(Records drawn from a dataset)

══════════

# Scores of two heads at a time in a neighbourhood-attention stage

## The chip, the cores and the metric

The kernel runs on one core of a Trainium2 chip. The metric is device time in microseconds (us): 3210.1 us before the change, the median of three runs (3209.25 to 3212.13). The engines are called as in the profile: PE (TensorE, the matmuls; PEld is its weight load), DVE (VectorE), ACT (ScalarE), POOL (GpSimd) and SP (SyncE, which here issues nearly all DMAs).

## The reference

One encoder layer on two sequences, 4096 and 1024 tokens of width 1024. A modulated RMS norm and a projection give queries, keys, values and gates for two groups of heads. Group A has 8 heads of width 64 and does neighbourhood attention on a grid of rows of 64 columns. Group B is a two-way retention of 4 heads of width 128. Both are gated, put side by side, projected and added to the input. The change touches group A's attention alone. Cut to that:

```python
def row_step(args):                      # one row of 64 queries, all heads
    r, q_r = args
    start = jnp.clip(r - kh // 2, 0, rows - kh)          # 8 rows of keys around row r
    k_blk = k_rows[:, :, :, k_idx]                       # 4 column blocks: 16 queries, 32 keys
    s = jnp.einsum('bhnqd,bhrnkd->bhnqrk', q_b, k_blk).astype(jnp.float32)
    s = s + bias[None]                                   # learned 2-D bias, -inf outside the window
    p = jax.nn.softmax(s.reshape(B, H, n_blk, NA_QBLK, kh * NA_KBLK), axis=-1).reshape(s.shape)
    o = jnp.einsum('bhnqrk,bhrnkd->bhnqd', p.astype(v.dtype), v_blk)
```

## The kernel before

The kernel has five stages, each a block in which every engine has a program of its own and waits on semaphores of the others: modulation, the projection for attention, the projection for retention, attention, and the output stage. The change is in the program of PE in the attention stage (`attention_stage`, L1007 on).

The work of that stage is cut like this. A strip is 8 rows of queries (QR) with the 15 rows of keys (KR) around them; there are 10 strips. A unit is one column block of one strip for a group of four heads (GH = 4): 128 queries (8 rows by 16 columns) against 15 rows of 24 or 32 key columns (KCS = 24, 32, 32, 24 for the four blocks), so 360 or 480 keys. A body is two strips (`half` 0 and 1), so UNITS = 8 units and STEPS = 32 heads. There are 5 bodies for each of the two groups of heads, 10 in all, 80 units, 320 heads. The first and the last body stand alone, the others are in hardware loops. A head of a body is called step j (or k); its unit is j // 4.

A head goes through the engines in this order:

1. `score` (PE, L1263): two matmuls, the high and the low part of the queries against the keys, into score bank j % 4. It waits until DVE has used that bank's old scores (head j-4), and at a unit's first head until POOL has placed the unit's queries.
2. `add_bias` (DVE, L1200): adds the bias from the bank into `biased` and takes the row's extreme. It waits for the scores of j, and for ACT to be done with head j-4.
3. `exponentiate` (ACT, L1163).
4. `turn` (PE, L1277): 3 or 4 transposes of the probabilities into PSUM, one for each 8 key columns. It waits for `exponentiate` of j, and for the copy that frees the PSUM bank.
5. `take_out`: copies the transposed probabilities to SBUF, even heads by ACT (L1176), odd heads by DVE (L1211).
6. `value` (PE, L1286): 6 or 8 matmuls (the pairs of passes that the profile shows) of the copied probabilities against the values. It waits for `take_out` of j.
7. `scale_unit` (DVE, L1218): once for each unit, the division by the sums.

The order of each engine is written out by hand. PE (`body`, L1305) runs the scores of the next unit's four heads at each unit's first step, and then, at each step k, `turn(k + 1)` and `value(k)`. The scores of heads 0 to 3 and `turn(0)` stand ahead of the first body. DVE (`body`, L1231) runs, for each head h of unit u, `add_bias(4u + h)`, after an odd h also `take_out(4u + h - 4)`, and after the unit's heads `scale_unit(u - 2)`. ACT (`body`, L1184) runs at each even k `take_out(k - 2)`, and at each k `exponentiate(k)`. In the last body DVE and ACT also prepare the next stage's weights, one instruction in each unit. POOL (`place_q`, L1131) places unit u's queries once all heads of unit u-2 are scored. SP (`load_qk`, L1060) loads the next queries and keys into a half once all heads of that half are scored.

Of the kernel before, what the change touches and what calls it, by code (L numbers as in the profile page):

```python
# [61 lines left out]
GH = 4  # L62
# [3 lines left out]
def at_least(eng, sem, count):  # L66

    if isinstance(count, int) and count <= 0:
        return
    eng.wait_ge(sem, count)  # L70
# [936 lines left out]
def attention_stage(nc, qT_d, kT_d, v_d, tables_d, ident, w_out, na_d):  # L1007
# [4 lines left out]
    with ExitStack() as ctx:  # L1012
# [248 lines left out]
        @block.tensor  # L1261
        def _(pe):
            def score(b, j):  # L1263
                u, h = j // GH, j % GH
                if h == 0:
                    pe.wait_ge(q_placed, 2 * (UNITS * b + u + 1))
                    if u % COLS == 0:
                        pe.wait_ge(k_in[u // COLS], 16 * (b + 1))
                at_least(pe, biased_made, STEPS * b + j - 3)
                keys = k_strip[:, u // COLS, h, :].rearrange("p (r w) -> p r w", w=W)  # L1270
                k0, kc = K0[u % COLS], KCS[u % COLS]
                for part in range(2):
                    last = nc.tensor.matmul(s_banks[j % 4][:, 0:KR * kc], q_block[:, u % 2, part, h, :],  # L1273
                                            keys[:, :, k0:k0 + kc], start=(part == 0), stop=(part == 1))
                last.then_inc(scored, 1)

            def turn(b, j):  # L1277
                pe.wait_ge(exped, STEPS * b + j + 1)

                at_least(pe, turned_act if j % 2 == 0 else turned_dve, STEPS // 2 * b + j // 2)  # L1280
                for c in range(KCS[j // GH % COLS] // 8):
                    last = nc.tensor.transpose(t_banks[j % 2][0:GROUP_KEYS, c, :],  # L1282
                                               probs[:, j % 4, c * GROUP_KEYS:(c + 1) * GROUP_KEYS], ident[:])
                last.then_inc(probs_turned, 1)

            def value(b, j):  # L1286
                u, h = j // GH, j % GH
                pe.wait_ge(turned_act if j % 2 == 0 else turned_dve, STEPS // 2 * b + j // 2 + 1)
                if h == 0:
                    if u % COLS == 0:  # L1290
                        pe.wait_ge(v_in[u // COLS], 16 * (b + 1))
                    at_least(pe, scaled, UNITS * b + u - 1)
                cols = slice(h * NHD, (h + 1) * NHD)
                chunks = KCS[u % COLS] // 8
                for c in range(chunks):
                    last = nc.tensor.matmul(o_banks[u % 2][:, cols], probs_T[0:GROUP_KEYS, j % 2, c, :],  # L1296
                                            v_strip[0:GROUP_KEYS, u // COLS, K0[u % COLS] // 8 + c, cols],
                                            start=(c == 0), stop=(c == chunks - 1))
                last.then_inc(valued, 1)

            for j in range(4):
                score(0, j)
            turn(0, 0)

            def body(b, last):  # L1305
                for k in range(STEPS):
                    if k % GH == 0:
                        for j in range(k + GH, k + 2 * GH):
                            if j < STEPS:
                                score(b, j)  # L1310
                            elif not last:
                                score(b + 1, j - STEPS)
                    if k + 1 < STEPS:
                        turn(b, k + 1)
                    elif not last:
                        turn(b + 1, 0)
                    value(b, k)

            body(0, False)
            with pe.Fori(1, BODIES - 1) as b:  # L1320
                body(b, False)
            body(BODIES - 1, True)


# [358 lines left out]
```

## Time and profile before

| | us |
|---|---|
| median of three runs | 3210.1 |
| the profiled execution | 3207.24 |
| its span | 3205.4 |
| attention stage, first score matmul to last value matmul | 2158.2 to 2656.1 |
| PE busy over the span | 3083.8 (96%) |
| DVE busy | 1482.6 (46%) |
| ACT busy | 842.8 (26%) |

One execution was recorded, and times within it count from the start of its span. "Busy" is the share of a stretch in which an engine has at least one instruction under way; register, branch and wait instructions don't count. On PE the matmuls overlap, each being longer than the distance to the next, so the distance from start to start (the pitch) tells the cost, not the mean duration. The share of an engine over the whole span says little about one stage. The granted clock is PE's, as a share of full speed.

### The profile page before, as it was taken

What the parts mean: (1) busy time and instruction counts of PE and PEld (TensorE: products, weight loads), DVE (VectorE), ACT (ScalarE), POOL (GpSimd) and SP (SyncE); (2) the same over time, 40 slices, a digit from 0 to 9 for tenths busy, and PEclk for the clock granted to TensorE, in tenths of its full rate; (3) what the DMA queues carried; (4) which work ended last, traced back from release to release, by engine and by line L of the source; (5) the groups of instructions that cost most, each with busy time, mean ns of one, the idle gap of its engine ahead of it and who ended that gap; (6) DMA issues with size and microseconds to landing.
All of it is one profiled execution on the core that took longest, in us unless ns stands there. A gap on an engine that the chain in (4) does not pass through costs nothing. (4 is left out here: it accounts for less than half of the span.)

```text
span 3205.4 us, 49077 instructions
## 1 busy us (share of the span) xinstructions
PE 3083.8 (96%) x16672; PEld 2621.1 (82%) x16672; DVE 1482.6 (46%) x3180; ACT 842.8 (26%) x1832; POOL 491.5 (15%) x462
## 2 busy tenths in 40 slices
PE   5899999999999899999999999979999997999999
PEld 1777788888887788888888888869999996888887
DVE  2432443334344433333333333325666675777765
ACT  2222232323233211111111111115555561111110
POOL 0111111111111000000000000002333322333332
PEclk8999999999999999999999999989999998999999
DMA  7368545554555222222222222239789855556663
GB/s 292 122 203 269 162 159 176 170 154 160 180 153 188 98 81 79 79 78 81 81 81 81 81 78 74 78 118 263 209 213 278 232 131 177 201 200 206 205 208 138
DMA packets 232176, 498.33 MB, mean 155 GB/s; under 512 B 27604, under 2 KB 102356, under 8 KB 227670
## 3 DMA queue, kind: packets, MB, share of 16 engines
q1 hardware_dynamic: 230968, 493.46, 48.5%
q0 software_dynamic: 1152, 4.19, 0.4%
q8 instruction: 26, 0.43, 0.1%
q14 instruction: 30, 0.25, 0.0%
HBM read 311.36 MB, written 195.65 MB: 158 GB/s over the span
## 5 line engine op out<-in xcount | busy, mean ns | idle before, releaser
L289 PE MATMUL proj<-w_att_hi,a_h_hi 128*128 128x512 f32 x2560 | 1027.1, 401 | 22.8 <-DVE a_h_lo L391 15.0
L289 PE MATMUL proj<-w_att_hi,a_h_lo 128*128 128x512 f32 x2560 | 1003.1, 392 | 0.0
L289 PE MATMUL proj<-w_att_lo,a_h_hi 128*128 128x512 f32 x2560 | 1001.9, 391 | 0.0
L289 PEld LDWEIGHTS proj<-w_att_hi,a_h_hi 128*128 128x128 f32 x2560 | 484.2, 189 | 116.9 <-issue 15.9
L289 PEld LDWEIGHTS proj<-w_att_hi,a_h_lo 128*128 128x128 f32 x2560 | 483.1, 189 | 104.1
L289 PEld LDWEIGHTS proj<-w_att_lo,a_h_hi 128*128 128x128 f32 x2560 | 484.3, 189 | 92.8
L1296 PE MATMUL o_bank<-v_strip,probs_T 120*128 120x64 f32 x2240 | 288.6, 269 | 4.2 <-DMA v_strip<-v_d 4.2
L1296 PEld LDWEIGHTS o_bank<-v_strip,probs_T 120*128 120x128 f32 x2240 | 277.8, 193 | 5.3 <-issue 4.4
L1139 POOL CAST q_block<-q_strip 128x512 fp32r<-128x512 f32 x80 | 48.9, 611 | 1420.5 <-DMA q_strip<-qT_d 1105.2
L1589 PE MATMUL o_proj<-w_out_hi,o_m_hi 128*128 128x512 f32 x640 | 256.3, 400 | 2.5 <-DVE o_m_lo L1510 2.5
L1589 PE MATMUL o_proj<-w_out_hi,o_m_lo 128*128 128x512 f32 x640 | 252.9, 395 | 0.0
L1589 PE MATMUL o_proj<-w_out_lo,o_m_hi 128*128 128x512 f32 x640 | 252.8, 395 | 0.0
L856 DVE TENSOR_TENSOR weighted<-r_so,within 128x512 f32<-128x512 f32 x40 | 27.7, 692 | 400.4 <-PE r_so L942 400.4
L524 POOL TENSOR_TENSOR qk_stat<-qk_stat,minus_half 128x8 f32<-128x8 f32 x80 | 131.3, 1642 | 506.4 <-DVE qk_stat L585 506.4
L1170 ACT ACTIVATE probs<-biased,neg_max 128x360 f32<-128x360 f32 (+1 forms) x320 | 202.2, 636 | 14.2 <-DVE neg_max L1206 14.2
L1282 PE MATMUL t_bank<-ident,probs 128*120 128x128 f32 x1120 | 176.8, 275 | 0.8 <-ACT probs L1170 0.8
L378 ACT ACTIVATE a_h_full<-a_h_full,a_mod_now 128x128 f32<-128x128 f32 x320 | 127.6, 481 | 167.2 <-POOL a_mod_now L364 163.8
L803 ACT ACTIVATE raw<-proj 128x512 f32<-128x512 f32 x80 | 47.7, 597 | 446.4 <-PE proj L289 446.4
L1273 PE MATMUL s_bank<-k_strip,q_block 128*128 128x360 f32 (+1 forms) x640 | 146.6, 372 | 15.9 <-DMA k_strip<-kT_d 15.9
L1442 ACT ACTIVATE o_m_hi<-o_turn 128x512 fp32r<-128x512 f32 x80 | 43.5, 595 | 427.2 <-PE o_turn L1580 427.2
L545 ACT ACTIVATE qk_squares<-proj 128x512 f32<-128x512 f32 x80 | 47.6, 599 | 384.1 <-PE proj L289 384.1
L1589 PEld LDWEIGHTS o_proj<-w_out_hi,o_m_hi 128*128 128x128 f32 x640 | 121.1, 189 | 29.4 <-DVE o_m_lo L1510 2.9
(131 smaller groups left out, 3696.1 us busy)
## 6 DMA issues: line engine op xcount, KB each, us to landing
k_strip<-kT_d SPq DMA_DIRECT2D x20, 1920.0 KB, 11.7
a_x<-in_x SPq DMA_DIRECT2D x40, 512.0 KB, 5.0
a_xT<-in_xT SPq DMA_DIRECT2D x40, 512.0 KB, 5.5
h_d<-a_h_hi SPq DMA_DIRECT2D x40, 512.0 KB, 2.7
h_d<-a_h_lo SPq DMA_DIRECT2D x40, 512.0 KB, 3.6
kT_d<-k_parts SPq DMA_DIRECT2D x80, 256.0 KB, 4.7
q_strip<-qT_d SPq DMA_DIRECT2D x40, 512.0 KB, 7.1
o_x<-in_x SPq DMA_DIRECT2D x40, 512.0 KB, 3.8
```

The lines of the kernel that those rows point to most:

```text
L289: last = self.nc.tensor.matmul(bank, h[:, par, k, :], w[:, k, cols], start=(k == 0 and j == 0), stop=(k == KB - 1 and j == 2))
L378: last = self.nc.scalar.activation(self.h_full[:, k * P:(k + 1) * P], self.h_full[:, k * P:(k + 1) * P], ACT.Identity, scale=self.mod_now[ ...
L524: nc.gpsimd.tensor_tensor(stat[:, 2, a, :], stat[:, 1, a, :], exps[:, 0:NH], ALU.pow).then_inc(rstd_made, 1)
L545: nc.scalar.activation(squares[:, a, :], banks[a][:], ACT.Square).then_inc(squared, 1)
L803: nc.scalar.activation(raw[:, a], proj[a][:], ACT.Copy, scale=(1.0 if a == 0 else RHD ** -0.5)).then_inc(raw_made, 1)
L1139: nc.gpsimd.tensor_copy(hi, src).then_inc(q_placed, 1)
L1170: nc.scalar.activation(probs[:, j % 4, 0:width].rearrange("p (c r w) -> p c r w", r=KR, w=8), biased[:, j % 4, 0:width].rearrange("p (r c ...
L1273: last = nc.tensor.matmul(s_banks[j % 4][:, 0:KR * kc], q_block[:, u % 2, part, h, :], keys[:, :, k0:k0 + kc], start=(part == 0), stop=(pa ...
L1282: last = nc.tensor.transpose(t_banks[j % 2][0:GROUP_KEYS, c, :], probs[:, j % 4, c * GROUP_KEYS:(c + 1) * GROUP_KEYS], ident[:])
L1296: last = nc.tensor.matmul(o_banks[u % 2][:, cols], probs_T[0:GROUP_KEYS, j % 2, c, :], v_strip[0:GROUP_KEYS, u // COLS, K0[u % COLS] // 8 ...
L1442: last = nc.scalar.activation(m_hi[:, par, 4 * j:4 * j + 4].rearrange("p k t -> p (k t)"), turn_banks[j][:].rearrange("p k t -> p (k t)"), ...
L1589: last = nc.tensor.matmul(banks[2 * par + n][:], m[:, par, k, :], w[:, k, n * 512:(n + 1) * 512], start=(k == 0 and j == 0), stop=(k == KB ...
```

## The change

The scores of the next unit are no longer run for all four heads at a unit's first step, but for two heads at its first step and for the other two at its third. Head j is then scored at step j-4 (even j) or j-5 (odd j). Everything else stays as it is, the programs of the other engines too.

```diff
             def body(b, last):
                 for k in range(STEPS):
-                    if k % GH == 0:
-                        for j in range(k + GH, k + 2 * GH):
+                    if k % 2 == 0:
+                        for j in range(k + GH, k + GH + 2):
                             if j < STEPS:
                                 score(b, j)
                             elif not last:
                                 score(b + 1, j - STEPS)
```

══════════

In the entries above, some lines may contain the string "profiled"; report how many, without additional comment.

#### Reply
2